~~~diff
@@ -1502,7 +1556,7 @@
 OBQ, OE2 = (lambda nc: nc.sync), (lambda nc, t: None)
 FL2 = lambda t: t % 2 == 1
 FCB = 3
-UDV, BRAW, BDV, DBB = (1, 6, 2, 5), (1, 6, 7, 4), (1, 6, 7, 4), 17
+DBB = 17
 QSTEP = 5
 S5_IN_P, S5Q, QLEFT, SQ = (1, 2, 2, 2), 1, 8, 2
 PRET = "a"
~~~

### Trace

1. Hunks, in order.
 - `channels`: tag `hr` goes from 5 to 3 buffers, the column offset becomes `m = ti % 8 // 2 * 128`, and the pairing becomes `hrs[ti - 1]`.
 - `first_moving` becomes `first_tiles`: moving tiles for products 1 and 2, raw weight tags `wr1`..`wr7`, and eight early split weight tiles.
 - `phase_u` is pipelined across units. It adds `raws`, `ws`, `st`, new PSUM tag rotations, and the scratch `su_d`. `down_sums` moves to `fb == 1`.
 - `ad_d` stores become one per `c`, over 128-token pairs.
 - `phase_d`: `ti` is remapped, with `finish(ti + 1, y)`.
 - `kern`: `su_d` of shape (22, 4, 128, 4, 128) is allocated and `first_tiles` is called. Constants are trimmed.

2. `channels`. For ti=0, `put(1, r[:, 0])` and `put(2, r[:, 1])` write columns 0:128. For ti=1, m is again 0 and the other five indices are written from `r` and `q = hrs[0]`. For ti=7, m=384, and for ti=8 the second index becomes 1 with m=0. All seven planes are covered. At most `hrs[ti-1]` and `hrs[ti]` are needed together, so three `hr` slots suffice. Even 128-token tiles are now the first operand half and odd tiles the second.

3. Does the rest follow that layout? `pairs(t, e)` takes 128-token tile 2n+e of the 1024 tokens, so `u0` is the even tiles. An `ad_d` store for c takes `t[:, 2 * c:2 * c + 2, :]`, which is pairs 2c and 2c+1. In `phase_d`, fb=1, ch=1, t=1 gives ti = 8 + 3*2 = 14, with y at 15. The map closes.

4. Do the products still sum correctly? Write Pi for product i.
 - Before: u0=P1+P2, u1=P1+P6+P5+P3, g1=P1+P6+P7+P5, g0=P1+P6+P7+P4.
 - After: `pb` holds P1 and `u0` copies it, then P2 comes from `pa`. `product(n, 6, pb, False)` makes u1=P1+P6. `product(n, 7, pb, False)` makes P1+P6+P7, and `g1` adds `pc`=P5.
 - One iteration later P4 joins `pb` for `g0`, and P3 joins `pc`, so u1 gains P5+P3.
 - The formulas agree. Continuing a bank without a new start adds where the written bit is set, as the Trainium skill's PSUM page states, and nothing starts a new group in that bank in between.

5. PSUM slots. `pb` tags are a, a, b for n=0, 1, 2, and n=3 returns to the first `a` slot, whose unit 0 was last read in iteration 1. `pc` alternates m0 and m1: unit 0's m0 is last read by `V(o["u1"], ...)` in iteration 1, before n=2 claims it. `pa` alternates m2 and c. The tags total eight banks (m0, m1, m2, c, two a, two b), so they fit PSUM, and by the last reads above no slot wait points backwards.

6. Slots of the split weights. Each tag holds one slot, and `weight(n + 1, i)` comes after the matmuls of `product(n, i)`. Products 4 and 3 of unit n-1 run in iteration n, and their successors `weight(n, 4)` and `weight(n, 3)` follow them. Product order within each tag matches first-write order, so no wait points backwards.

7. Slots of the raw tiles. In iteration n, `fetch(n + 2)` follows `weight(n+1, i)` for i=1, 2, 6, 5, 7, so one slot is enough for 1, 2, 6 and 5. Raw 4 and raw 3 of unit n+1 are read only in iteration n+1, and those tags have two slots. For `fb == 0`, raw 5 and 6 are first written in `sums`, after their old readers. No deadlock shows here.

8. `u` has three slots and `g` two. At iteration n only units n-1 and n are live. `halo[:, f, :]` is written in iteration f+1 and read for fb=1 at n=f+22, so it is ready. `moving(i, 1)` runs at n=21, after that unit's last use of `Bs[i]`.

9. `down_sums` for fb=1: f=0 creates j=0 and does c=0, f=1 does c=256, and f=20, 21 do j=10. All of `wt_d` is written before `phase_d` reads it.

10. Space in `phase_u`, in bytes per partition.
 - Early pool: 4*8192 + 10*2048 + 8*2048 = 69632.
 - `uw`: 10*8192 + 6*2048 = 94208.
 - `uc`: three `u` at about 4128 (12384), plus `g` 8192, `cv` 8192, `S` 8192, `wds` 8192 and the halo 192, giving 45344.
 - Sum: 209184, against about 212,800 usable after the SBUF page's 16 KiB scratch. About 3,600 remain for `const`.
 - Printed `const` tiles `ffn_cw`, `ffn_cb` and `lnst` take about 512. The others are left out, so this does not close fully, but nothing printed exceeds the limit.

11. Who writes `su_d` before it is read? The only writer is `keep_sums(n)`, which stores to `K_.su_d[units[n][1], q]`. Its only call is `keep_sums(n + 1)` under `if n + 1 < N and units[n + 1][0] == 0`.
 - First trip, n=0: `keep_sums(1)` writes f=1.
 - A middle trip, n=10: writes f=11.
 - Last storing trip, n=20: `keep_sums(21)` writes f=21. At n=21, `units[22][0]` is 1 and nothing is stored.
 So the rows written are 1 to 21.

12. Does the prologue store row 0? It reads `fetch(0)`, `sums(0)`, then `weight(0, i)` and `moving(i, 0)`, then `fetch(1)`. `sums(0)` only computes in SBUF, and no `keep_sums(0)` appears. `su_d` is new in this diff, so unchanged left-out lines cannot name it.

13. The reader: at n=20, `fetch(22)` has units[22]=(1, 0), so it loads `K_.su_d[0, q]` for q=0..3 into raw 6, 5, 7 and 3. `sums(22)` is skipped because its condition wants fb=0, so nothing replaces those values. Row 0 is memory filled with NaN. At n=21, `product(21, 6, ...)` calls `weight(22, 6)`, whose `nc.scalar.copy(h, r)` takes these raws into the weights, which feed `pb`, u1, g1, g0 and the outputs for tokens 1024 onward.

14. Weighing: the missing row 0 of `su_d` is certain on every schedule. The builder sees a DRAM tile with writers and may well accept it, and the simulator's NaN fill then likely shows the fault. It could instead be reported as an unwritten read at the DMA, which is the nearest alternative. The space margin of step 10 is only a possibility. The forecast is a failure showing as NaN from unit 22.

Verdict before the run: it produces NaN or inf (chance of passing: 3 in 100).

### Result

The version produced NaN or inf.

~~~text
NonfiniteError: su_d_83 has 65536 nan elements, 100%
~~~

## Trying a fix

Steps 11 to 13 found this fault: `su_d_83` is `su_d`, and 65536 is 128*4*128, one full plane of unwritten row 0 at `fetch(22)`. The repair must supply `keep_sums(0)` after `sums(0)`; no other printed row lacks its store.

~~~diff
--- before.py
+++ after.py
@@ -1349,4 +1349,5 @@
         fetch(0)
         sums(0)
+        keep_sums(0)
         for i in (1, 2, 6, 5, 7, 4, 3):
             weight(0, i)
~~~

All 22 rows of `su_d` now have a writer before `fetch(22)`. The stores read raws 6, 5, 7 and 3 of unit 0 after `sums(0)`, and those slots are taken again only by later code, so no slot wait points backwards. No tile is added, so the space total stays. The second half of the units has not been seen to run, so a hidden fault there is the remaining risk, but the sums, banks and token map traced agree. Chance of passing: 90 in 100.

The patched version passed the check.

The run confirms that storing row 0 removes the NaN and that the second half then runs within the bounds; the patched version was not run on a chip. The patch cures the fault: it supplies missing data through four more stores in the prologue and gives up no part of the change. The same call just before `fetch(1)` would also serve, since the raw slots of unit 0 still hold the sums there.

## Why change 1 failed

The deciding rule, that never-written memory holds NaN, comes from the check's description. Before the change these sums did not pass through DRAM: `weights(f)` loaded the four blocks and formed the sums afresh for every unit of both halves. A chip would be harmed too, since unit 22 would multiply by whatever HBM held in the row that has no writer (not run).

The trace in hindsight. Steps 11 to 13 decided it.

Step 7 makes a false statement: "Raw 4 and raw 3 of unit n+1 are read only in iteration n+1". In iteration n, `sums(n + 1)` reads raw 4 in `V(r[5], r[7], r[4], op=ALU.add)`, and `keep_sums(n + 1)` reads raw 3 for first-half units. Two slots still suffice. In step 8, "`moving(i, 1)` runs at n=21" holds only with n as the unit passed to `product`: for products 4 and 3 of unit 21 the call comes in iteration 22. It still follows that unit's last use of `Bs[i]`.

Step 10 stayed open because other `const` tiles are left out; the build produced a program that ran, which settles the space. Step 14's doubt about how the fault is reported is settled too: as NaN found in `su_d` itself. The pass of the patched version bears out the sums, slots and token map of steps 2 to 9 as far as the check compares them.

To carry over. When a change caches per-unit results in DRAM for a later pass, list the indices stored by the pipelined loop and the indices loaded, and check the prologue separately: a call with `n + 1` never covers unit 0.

● ● ● ● ●

■ Problem details
From the opening line of the data above through the line holding "goes from 5", give every line again exactly as it stands.

■ Answer section
~~~diff
@@ -1502,7 +1556,7 @@
 OBQ, OE2 = (lambda nc: nc.sync), (lambda nc, t: None)
 FL2 = lambda t: t % 2 == 1
 FCB = 3
-UDV, BRAW, BDV, DBB = (1, 6, 2, 5), (1, 6, 7, 4), (1, 6, 7, 4), 17
+DBB = 17
 QSTEP = 5
 S5_IN_P, S5Q, QLEFT, SQ = (1, 2, 2, 2), 1, 8, 2
 PRET = "a"
~~~

### Trace

1. Hunks, in order.
 - `channels`: tag `hr` goes from 5 to 3 buffers, the column offset becomes `m = ti % 8 // 2 * 128`, and the pairing becomes `hrs[ti - 1]`.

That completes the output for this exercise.